## Try it
Under this line are the records; write out word for word the part that begins at the line containing "- k = 0 and" and ends at the line containing "- A hidden tile", and no more.

## Data for review
- Opening Delimiter -

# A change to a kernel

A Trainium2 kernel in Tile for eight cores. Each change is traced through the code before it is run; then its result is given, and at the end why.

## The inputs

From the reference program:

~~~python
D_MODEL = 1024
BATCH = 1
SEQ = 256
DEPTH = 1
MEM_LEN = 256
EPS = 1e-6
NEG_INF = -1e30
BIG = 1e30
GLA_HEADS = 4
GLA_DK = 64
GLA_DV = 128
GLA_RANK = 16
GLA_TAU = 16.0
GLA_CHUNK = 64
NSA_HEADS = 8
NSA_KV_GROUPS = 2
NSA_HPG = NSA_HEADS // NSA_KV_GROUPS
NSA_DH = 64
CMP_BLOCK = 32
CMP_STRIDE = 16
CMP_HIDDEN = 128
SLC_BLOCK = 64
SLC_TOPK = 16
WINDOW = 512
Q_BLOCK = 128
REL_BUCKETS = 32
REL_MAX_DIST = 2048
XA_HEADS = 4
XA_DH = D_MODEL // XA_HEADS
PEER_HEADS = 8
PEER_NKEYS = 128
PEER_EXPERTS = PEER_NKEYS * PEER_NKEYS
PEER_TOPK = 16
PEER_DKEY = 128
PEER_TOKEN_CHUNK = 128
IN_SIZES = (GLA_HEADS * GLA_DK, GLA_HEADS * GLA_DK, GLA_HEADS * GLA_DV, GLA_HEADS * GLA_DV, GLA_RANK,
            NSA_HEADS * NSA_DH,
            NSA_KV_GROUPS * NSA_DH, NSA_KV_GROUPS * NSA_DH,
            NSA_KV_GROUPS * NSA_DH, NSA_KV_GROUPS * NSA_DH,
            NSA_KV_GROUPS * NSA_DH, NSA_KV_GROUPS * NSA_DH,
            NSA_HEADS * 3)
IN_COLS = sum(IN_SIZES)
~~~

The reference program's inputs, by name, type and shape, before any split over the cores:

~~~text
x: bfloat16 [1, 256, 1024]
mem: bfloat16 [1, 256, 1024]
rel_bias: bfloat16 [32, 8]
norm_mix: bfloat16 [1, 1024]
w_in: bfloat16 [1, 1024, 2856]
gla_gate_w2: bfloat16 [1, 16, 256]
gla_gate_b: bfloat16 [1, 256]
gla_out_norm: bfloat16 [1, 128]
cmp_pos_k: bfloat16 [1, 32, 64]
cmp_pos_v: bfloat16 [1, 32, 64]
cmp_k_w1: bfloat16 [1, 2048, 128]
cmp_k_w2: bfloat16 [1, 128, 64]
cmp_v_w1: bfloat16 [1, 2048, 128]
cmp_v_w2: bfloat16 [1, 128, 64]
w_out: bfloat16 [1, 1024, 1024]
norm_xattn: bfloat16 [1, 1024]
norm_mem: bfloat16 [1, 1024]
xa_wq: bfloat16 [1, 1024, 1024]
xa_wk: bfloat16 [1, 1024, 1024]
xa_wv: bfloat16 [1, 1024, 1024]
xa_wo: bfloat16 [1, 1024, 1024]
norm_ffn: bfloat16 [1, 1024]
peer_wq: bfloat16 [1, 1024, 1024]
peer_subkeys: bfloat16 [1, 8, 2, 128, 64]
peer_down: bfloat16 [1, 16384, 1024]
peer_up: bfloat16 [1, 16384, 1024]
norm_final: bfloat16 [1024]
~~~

- Closing Delimiter -
- Opening Delimiter -

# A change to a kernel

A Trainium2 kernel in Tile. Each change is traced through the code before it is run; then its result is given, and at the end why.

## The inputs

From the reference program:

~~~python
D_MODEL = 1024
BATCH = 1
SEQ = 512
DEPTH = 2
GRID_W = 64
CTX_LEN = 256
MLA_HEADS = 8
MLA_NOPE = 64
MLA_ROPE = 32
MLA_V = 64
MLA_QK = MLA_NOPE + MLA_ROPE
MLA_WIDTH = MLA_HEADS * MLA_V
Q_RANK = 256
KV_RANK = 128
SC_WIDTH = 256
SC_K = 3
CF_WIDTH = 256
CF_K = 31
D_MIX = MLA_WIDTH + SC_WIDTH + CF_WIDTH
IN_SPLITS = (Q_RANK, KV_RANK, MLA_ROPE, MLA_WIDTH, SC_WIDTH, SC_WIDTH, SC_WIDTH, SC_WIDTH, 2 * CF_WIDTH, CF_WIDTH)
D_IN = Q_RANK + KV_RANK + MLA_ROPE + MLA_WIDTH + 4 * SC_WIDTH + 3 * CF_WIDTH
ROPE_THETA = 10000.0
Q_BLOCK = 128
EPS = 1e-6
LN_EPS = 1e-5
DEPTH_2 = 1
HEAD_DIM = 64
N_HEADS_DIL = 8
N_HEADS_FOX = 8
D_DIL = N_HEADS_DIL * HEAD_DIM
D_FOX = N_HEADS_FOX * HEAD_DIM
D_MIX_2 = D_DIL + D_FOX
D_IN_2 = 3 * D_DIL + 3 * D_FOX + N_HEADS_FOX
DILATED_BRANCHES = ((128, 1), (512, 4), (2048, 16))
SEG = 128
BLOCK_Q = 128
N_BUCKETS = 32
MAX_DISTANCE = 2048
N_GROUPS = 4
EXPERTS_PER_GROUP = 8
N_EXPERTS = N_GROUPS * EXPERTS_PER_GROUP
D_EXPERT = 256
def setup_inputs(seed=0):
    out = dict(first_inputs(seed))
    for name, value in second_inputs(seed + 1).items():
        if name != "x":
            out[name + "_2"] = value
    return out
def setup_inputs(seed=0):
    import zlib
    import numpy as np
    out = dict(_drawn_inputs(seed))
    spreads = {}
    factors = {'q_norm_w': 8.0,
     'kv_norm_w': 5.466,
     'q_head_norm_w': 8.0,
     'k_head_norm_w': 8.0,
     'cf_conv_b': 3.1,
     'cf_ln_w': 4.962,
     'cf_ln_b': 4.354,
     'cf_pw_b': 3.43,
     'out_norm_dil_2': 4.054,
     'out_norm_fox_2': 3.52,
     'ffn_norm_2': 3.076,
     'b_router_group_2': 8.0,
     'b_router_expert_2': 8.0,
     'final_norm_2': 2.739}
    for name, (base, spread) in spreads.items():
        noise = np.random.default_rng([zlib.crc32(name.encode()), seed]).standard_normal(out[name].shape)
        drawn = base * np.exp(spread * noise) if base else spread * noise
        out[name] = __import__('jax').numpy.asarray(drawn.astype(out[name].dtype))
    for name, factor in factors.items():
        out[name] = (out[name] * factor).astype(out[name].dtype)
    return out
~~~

- Closing Delimiter -
- Opening Delimiter -

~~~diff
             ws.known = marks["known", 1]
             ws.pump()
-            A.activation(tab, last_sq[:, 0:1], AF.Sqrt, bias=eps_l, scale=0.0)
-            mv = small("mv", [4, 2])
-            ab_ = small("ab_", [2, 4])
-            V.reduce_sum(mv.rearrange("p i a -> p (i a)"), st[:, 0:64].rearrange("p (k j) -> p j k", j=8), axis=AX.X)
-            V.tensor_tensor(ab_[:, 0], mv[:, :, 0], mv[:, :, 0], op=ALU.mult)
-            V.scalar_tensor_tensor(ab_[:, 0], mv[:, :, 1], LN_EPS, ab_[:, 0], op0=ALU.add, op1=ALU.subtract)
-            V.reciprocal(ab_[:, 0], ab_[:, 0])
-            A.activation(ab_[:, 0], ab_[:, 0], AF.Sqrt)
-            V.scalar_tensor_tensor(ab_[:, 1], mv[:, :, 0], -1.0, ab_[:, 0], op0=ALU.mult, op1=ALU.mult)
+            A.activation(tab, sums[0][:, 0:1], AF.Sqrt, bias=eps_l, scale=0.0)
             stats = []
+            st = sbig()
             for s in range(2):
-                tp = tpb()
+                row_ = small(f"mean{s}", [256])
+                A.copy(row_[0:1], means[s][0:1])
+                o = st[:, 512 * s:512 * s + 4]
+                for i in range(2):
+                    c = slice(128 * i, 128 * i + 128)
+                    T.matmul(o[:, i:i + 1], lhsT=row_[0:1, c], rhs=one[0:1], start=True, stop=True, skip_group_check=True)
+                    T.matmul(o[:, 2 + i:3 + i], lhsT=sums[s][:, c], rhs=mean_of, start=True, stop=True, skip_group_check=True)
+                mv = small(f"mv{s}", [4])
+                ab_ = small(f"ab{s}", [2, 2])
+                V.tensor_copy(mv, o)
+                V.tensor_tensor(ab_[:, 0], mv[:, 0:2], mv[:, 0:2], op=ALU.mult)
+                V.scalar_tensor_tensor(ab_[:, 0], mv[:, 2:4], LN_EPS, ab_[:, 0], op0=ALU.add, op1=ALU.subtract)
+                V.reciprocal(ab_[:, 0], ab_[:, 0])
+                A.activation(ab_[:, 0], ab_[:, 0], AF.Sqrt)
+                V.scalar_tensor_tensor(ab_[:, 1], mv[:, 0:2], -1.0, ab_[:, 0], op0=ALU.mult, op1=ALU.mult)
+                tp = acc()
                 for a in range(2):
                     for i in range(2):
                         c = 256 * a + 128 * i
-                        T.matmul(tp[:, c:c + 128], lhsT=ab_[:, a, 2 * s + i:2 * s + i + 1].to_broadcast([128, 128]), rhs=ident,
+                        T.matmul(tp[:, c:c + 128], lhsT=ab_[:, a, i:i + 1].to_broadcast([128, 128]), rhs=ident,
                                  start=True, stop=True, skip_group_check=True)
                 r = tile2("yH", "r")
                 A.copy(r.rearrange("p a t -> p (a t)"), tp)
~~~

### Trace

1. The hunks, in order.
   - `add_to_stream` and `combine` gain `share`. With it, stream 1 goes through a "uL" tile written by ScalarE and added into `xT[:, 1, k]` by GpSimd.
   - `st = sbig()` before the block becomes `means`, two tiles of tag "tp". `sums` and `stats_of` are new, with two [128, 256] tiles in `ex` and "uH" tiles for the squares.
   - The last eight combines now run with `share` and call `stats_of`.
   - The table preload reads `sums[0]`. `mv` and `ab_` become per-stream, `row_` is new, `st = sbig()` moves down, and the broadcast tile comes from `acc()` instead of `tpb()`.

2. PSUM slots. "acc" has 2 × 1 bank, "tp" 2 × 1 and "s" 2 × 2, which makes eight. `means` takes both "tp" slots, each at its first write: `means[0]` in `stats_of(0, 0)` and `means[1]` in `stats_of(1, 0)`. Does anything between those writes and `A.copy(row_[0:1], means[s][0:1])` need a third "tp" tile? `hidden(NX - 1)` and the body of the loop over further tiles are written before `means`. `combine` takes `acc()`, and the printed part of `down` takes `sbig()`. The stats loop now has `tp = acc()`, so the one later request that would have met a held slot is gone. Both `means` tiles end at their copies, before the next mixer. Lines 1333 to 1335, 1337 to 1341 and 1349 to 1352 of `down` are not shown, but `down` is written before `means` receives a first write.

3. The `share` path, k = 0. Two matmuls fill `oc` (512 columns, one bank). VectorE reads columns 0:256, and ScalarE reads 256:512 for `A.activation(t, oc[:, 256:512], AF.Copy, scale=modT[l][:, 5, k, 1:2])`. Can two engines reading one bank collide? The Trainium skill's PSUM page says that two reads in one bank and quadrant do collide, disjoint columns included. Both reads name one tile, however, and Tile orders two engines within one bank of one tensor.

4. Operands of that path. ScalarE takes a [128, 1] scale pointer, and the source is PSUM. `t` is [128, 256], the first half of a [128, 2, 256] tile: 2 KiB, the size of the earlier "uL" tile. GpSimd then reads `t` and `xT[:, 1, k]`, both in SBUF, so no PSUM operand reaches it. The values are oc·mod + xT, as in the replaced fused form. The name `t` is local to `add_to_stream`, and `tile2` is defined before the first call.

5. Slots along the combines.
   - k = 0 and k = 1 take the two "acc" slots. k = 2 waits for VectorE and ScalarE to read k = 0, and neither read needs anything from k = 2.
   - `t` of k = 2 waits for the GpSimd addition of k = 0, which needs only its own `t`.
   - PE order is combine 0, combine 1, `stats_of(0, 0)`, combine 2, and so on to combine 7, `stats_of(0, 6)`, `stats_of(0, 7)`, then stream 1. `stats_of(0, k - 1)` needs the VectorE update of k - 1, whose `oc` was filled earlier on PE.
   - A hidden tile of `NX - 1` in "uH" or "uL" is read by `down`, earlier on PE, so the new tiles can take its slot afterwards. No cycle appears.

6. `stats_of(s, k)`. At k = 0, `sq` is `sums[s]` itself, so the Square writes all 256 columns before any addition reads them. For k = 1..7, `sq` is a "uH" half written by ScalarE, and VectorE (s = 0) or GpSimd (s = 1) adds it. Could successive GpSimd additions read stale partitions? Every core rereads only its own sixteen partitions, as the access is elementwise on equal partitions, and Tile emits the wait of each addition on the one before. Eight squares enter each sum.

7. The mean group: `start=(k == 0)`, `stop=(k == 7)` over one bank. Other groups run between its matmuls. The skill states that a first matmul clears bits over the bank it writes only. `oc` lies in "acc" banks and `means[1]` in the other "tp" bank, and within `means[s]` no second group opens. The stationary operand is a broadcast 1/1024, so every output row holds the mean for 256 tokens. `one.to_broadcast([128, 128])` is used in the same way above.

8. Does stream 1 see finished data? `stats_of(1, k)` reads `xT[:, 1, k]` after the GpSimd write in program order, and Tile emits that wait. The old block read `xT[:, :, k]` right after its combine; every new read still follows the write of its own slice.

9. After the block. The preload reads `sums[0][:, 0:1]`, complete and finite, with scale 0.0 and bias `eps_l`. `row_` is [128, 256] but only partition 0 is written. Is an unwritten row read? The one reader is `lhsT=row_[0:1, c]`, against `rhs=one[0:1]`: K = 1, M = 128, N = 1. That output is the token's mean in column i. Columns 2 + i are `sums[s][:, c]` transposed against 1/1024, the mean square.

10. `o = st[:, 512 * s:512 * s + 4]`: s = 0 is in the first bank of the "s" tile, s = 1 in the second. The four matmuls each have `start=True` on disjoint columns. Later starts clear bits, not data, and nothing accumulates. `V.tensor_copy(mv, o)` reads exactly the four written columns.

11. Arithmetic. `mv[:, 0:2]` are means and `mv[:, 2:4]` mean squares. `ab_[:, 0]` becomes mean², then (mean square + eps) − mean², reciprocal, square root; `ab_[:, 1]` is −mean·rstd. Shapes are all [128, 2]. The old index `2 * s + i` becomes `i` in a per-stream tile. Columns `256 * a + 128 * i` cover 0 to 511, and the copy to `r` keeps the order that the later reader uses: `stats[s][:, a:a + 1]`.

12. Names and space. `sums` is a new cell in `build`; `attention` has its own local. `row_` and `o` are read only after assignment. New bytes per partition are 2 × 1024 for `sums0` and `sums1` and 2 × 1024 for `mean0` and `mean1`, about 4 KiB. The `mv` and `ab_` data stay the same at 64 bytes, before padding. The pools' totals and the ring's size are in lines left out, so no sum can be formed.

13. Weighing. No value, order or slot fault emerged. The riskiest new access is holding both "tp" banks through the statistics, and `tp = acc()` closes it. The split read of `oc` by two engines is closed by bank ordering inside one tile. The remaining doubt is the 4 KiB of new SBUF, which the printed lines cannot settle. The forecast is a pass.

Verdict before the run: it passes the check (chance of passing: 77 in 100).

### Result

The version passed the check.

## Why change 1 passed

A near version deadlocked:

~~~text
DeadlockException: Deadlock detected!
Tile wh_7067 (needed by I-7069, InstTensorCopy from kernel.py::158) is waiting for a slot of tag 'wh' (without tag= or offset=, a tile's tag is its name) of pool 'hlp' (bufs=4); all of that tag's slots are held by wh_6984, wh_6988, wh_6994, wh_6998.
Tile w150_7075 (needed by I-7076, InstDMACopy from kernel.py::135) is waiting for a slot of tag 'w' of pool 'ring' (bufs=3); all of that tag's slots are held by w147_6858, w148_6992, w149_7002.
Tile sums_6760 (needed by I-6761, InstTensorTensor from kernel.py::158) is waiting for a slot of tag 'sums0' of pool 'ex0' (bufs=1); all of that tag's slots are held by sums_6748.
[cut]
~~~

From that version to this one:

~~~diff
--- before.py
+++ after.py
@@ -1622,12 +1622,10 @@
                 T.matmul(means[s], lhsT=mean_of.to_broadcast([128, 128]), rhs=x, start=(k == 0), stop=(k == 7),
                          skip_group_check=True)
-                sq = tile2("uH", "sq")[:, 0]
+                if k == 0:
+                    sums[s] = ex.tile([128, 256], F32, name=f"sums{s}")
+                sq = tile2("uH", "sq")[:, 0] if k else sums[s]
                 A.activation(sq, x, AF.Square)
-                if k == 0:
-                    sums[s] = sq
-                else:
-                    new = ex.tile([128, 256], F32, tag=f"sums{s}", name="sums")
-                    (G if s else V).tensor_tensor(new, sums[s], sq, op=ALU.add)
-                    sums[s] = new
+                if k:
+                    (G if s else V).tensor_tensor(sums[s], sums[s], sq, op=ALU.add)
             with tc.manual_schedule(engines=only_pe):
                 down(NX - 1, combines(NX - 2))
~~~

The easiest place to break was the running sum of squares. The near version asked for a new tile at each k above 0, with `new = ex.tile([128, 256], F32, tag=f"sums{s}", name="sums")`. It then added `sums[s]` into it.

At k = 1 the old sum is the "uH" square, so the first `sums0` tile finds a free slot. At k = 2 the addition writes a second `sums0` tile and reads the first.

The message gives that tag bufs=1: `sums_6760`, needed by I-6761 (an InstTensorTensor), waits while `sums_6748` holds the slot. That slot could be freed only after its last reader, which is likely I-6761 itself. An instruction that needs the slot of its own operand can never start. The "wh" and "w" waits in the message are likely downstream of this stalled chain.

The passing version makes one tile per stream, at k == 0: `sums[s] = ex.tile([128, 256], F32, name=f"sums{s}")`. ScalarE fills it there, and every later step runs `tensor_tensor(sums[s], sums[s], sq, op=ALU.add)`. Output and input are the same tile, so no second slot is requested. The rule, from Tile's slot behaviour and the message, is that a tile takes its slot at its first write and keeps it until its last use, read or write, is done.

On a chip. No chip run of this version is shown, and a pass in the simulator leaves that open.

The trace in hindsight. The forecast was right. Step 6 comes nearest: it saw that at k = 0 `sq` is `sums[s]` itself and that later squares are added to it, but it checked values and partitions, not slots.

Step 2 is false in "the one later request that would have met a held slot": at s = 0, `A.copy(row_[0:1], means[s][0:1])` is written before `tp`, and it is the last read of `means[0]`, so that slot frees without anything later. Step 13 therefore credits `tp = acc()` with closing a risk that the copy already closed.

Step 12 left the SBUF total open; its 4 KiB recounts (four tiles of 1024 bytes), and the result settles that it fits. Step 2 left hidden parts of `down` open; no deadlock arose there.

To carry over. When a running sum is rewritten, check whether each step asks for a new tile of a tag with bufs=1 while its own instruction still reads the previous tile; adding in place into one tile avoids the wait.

- Closing Delimiter -

## Task response
   - k = 0 and k = 1 take the two "acc" slots. k = 2 waits for VectorE and ScalarE to read k = 0, and neither read needs anything from k = 2.
   - `t` of k = 2 waits for the GpSimd addition of k = 0, which needs only its own `t`.
   - PE order is combine 0, combine 1, `stats_of(0, 0)`, combine 2, and so on to combine 7, `stats_of(0, 6)`, `stats_of(0, 7)`, then stream 1. `stats_of(0, k - 1)` needs the VectorE update of k - 1, whose `oc` was filled earlier on PE.
   - A hidden tile of `NX - 1` in "uH" or "uL" is read by `down`, earlier on PE, so the new tiles can take its slot afterwards. No cycle appears.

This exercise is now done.